Word for word, restate the entries below from their first line through the line that contains "for name, (base, spread)".

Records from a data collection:
───

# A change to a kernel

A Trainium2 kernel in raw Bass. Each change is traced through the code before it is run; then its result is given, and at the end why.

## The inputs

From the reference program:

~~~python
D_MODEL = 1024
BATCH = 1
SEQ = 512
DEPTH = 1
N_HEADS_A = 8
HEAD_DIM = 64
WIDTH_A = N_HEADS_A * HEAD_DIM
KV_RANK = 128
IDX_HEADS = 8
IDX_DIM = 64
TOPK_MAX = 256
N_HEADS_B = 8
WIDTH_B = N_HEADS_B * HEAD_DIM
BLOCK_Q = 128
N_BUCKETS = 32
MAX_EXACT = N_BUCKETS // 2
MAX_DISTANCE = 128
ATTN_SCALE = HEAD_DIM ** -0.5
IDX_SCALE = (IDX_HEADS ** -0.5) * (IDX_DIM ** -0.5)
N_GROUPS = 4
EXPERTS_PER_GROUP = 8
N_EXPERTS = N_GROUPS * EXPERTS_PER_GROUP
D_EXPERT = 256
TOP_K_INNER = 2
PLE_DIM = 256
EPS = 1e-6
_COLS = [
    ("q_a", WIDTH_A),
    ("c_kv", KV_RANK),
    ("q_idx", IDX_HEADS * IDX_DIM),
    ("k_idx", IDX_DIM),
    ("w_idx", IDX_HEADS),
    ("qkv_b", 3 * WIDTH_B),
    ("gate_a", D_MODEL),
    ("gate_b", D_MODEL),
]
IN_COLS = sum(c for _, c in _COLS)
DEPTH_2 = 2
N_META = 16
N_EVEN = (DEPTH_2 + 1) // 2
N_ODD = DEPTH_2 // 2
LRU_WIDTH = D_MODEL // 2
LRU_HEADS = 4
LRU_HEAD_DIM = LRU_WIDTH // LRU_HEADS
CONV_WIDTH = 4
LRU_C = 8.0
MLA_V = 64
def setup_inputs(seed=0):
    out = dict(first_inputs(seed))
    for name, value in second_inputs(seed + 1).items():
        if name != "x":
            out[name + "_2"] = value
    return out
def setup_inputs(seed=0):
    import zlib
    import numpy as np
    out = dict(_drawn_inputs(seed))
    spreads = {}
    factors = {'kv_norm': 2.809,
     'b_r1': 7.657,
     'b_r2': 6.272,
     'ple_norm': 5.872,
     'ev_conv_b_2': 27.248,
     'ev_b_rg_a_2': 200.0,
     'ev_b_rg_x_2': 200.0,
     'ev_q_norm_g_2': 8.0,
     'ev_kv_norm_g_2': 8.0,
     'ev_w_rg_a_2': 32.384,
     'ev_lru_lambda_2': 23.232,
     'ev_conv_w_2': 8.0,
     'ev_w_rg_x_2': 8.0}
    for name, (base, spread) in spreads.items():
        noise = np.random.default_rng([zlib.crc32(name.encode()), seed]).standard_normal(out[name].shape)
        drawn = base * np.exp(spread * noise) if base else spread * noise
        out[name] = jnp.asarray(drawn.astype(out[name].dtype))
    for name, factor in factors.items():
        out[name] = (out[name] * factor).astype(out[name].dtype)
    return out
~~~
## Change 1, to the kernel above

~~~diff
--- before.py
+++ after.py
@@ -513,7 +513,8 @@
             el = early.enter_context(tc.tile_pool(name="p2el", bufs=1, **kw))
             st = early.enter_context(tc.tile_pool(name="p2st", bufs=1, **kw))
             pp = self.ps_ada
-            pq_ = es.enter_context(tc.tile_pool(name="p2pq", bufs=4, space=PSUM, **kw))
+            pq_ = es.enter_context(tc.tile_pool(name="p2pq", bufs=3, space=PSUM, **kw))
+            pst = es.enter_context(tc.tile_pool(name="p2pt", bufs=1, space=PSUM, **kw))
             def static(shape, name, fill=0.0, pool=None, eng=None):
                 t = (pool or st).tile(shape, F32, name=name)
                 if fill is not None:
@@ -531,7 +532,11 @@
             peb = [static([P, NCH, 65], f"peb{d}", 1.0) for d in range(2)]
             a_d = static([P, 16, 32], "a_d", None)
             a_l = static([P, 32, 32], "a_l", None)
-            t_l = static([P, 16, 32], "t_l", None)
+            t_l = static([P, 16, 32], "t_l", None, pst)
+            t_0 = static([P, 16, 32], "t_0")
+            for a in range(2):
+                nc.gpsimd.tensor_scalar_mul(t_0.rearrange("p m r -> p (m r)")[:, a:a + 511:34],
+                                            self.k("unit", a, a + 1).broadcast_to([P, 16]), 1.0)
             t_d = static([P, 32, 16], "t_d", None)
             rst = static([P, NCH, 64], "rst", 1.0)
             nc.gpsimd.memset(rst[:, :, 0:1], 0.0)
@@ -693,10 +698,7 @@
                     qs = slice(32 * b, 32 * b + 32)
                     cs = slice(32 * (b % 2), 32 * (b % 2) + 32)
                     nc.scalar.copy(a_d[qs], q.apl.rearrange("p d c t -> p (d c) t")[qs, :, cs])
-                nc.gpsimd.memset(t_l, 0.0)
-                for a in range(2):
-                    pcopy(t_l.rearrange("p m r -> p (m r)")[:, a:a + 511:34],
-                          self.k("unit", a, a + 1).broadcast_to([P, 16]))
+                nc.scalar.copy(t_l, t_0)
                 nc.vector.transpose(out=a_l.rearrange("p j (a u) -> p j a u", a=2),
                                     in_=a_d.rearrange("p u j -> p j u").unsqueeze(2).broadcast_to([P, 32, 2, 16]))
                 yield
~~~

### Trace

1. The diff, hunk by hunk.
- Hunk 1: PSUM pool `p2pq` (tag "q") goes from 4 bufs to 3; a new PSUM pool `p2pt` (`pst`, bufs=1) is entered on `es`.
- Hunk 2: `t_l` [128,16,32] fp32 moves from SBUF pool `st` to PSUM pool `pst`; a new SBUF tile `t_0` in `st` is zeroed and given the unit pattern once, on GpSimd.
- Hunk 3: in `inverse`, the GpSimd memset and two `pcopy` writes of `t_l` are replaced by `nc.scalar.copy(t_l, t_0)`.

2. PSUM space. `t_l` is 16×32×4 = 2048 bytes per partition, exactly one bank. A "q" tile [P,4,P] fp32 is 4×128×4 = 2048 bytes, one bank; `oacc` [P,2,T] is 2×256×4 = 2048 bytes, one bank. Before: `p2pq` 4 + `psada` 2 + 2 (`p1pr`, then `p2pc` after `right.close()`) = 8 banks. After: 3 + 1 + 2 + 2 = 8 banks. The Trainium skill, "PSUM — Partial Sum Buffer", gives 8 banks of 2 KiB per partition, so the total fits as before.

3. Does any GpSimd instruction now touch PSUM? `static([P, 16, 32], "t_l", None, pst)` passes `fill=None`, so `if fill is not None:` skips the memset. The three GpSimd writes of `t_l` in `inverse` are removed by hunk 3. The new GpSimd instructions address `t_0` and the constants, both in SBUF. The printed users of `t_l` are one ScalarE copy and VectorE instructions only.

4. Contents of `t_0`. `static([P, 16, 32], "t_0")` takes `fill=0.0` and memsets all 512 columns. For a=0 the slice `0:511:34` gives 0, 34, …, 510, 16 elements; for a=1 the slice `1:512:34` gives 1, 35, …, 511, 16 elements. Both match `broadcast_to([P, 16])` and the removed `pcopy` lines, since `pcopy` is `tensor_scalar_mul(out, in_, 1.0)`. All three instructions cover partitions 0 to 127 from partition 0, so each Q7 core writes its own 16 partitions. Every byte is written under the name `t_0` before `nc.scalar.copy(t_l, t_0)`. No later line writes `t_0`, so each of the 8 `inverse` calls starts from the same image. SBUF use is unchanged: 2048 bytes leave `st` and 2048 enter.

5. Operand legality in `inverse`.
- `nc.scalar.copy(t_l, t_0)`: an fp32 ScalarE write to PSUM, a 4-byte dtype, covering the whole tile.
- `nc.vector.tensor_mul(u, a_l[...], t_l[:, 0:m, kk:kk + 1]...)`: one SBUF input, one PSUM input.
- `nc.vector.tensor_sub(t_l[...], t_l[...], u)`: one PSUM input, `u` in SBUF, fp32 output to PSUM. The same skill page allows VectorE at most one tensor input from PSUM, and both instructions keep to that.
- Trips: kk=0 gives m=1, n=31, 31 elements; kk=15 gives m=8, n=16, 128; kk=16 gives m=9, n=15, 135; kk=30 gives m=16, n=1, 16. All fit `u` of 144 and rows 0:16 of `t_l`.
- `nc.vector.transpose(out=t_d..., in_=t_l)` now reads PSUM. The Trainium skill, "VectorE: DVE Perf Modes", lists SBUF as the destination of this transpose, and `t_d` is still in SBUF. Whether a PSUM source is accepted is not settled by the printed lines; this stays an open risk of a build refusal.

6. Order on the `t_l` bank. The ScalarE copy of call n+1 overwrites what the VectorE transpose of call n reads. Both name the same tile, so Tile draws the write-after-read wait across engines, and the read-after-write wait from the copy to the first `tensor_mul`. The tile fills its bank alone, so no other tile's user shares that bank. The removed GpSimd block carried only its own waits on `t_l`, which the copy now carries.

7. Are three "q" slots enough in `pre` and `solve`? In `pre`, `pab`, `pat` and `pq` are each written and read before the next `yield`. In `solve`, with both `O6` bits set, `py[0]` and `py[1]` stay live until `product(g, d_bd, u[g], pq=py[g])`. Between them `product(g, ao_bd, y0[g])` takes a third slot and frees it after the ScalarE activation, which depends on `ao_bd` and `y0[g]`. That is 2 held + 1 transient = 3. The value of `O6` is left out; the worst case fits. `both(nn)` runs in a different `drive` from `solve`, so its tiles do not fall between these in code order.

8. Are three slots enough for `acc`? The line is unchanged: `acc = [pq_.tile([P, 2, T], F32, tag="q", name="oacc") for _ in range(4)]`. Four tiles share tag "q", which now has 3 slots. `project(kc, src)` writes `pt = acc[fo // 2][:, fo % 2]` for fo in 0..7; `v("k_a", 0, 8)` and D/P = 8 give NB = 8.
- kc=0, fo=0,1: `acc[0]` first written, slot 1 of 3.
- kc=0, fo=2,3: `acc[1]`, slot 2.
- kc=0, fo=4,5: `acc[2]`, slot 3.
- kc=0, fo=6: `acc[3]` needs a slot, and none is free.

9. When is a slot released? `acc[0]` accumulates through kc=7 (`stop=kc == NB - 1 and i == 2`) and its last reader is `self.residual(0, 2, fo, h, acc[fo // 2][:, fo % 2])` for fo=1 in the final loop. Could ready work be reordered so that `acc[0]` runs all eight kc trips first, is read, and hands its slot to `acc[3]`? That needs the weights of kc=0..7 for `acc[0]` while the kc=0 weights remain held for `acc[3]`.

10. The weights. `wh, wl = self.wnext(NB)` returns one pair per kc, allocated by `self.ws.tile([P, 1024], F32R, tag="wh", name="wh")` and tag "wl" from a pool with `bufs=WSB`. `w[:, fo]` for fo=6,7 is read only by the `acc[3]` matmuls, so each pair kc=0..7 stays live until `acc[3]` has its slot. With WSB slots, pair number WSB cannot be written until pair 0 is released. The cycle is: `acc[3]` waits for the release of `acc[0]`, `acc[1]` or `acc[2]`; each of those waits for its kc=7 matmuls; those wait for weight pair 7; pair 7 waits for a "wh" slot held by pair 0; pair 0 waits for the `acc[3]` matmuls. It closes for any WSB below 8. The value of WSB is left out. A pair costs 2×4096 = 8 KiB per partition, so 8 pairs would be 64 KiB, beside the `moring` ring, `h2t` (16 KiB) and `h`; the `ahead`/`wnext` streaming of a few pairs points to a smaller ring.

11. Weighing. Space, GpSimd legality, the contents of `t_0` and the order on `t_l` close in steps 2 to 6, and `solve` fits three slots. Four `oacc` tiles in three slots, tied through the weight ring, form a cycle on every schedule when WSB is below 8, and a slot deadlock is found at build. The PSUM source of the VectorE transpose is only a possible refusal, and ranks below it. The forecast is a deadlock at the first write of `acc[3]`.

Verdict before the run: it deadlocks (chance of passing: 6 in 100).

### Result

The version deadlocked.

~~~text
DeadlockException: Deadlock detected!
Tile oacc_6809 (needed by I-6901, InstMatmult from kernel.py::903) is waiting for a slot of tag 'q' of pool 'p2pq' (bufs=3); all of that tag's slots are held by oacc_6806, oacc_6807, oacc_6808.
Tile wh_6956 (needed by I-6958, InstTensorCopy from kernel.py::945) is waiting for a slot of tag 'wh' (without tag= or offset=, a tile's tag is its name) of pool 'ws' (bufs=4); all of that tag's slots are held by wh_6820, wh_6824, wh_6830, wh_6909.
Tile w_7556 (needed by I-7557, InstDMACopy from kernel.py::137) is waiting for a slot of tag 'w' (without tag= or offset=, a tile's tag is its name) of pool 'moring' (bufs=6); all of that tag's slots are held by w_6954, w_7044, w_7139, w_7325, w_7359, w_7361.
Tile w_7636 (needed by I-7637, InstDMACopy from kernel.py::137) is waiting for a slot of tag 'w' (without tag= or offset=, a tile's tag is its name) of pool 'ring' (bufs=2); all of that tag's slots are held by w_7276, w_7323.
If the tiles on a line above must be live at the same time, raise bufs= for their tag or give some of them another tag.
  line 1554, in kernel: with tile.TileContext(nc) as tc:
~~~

───

■ RESPONSE TO THE EXERCISE ■
# A change to a kernel

A Trainium2 kernel in raw Bass. Each change is traced through the code before it is run; then its result is given, and at the end why.

## The inputs

From the reference program:

~~~python
D_MODEL = 1024
BATCH = 1
SEQ = 512
DEPTH = 1
N_HEADS_A = 8
HEAD_DIM = 64
WIDTH_A = N_HEADS_A * HEAD_DIM
KV_RANK = 128
IDX_HEADS = 8
IDX_DIM = 64
TOPK_MAX = 256
N_HEADS_B = 8
WIDTH_B = N_HEADS_B * HEAD_DIM
BLOCK_Q = 128
N_BUCKETS = 32
MAX_EXACT = N_BUCKETS // 2
MAX_DISTANCE = 128
ATTN_SCALE = HEAD_DIM ** -0.5
IDX_SCALE = (IDX_HEADS ** -0.5) * (IDX_DIM ** -0.5)
N_GROUPS = 4
EXPERTS_PER_GROUP = 8
N_EXPERTS = N_GROUPS * EXPERTS_PER_GROUP
D_EXPERT = 256
TOP_K_INNER = 2
PLE_DIM = 256
EPS = 1e-6
_COLS = [
    ("q_a", WIDTH_A),
    ("c_kv", KV_RANK),
    ("q_idx", IDX_HEADS * IDX_DIM),
    ("k_idx", IDX_DIM),
    ("w_idx", IDX_HEADS),
    ("qkv_b", 3 * WIDTH_B),
    ("gate_a", D_MODEL),
    ("gate_b", D_MODEL),
]
IN_COLS = sum(c for _, c in _COLS)
DEPTH_2 = 2
N_META = 16
N_EVEN = (DEPTH_2 + 1) // 2
N_ODD = DEPTH_2 // 2
LRU_WIDTH = D_MODEL // 2
LRU_HEADS = 4
LRU_HEAD_DIM = LRU_WIDTH // LRU_HEADS
CONV_WIDTH = 4
LRU_C = 8.0
MLA_V = 64
def setup_inputs(seed=0):
    out = dict(first_inputs(seed))
    for name, value in second_inputs(seed + 1).items():
        if name != "x":
            out[name + "_2"] = value
    return out
def setup_inputs(seed=0):
    import zlib
    import numpy as np
    out = dict(_drawn_inputs(seed))
    spreads = {}
    factors = {'kv_norm': 2.809,
     'b_r1': 7.657,
     'b_r2': 6.272,
     'ple_norm': 5.872,
     'ev_conv_b_2': 27.248,
     'ev_b_rg_a_2': 200.0,
     'ev_b_rg_x_2': 200.0,
     'ev_q_norm_g_2': 8.0,
     'ev_kv_norm_g_2': 8.0,
     'ev_w_rg_a_2': 32.384,
     'ev_lru_lambda_2': 23.232,
     'ev_conv_w_2': 8.0,
     'ev_w_rg_x_2': 8.0}
    for name, (base, spread) in spreads.items():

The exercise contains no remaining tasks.